### PROBLEM REQUIREMENTS
Print the lines in the listing below that fall between the line with "HG_VAL_WIDTH = HG_HEADS * HG_DV" and the line with "ATT_BLOCK = 128", those two lines included, exactly as they stand and with nothing else.

=-=-=

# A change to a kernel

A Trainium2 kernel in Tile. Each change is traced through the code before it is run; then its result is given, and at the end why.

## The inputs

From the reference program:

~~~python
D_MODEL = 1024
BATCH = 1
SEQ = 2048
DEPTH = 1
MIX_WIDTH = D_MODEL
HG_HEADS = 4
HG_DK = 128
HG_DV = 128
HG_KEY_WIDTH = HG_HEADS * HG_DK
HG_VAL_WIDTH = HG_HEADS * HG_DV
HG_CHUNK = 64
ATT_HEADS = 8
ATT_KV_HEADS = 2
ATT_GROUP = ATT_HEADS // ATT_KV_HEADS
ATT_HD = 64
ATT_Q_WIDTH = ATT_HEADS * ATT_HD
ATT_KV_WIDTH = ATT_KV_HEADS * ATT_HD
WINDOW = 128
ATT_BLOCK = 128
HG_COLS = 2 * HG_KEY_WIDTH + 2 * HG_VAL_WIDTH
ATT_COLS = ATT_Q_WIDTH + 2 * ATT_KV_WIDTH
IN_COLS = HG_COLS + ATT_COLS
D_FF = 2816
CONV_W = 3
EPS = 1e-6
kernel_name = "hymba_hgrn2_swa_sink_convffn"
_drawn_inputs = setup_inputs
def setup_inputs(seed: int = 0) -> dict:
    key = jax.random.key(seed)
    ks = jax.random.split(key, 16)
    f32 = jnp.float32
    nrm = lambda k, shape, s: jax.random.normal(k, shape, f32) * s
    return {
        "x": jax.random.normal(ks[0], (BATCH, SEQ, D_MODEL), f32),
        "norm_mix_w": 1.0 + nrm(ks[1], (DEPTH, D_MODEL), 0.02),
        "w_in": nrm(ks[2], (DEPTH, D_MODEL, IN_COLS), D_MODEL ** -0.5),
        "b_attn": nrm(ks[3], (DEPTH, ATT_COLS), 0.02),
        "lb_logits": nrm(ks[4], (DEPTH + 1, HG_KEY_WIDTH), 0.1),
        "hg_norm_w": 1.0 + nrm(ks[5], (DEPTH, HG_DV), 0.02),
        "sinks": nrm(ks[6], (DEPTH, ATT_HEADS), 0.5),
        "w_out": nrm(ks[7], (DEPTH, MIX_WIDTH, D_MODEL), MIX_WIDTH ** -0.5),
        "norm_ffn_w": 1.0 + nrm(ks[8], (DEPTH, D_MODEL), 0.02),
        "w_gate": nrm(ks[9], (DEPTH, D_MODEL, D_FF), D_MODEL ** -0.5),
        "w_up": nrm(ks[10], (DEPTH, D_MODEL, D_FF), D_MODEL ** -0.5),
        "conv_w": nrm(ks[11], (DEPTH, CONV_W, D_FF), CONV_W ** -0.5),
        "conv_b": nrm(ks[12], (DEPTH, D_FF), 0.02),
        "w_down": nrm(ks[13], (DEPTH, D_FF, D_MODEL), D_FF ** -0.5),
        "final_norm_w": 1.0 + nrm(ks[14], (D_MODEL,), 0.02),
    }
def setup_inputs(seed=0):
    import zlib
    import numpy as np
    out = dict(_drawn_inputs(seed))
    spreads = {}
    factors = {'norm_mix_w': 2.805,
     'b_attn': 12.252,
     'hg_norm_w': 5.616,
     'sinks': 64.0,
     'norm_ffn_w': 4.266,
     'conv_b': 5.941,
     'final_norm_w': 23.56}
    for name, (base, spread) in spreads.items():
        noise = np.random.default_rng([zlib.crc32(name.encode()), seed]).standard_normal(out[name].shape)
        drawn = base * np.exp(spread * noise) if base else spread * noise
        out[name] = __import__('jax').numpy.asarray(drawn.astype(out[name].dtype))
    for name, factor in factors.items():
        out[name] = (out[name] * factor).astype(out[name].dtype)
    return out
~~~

=-=-=

### RESULT
HG_VAL_WIDTH = HG_HEADS * HG_DV
HG_CHUNK = 64
ATT_HEADS = 8
ATT_KV_HEADS = 2
ATT_GROUP = ATT_HEADS // ATT_KV_HEADS
ATT_HD = 64
ATT_Q_WIDTH = ATT_HEADS * ATT_HD
ATT_KV_WIDTH = ATT_KV_HEADS * ATT_HD
WINDOW = 128
ATT_BLOCK = 128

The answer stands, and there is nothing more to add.